→ Exercise: If a line of the data below holds the word "tags", list it.

[Stored items from a collection]
┌──

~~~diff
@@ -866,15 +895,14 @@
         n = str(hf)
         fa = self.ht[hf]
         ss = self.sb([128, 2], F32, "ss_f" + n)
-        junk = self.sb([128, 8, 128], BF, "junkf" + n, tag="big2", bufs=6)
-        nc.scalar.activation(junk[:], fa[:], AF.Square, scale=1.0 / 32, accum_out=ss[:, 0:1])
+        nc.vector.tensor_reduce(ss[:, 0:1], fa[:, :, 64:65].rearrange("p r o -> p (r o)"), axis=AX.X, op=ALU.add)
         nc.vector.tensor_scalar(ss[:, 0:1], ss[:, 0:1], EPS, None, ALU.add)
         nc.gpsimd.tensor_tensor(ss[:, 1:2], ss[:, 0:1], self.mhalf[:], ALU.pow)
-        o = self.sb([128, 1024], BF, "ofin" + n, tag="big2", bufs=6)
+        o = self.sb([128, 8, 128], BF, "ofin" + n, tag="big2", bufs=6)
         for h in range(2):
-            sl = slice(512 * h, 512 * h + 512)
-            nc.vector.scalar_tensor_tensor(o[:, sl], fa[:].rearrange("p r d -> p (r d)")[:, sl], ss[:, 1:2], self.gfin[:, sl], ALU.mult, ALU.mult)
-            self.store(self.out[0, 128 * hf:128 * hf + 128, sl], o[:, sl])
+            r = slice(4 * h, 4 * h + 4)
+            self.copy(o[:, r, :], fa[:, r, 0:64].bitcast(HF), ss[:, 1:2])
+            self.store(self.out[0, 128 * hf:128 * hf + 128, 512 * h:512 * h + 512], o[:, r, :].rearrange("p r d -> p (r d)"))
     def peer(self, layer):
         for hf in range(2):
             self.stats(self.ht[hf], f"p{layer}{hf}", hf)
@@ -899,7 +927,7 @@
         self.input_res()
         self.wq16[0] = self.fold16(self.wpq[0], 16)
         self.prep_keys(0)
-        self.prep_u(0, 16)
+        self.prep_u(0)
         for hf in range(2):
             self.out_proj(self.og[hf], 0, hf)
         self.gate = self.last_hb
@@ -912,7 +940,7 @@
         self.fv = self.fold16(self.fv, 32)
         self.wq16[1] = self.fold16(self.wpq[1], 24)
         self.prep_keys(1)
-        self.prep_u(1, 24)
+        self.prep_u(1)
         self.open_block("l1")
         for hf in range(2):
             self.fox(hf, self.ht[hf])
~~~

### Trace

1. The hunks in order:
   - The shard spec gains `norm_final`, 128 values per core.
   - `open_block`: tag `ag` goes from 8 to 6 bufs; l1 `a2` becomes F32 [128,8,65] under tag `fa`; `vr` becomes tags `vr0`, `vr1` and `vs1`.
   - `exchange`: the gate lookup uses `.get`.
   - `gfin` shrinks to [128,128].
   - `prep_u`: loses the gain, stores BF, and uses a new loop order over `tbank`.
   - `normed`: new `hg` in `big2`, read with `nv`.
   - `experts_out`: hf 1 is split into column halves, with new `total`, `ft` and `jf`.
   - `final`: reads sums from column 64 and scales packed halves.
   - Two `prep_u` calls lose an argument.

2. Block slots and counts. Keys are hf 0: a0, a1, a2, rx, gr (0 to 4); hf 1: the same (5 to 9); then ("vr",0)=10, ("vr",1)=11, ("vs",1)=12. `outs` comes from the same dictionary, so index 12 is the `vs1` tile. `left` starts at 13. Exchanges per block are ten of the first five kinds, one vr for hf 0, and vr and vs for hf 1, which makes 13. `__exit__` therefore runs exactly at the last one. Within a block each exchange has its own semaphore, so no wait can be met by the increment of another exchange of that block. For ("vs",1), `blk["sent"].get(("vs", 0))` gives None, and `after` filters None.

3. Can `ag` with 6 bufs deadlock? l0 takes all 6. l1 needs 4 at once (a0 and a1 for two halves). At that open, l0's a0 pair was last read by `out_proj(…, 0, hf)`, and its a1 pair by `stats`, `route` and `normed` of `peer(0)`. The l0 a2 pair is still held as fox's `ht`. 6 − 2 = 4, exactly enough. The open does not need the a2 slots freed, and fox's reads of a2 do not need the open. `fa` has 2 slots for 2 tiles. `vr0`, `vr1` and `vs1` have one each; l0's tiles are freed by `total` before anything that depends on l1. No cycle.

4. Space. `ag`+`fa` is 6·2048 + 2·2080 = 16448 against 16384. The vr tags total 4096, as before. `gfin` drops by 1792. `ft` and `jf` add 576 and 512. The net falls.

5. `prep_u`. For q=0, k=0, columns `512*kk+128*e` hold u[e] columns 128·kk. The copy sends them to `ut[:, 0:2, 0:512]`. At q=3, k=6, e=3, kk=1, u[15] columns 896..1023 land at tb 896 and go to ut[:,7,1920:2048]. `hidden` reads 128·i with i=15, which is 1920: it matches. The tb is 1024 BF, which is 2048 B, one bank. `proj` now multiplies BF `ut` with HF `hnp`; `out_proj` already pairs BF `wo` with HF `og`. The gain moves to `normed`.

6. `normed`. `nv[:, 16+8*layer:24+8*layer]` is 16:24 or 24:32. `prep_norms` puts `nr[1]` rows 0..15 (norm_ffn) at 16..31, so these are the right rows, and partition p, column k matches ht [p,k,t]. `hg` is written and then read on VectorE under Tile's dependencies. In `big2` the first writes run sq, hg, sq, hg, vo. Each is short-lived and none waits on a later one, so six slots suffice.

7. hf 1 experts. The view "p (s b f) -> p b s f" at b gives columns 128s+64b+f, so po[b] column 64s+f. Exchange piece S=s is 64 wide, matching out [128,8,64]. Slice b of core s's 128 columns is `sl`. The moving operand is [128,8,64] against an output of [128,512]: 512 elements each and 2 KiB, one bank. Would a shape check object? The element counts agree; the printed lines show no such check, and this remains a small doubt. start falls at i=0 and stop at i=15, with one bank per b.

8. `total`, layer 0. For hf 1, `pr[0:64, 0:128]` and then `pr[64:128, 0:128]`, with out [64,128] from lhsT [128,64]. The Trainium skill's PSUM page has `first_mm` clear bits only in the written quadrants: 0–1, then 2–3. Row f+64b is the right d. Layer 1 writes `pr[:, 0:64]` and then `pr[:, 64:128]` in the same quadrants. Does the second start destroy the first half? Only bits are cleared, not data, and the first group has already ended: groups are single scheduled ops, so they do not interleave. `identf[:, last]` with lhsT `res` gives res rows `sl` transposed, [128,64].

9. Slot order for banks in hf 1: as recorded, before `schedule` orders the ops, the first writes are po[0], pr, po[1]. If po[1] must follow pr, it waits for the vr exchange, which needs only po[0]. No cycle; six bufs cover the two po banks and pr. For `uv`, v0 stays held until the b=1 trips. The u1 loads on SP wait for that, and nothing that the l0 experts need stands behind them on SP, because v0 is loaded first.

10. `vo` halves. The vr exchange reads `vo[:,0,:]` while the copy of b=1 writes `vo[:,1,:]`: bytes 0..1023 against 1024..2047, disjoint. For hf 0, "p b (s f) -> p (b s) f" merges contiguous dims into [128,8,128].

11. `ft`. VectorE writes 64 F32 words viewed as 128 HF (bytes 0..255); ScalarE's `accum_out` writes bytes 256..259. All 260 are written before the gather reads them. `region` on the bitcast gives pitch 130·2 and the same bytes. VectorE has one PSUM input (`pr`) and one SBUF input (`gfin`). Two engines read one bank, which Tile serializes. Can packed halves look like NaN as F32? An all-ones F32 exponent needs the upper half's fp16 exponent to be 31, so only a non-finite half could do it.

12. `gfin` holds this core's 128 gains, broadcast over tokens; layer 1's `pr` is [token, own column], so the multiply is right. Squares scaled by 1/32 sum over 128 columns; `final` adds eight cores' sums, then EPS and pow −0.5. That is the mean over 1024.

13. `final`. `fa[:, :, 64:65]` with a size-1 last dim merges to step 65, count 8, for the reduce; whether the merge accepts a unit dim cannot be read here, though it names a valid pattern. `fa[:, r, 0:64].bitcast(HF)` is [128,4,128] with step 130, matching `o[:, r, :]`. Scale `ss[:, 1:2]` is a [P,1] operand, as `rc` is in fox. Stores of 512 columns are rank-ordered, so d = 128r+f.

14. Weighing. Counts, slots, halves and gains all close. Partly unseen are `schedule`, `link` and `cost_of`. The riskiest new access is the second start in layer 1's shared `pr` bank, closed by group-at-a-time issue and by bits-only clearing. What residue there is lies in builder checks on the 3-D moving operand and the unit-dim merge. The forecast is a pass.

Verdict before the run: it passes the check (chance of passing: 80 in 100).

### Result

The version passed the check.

└──

→ Task output:
   - `open_block`: tag `ag` goes from 8 to 6 bufs; l1 `a2` becomes F32 [128,8,65] under tag `fa`; `vr` becomes tags `vr0`, `vr1` and `vs1`.
4. Space. `ag`+`fa` is 6·2048 + 2·2080 = 16448 against 16384. The vr tags total 4096, as before. `gfin` drops by 1792. `ft` and `jf` add 576 and 512. The net falls.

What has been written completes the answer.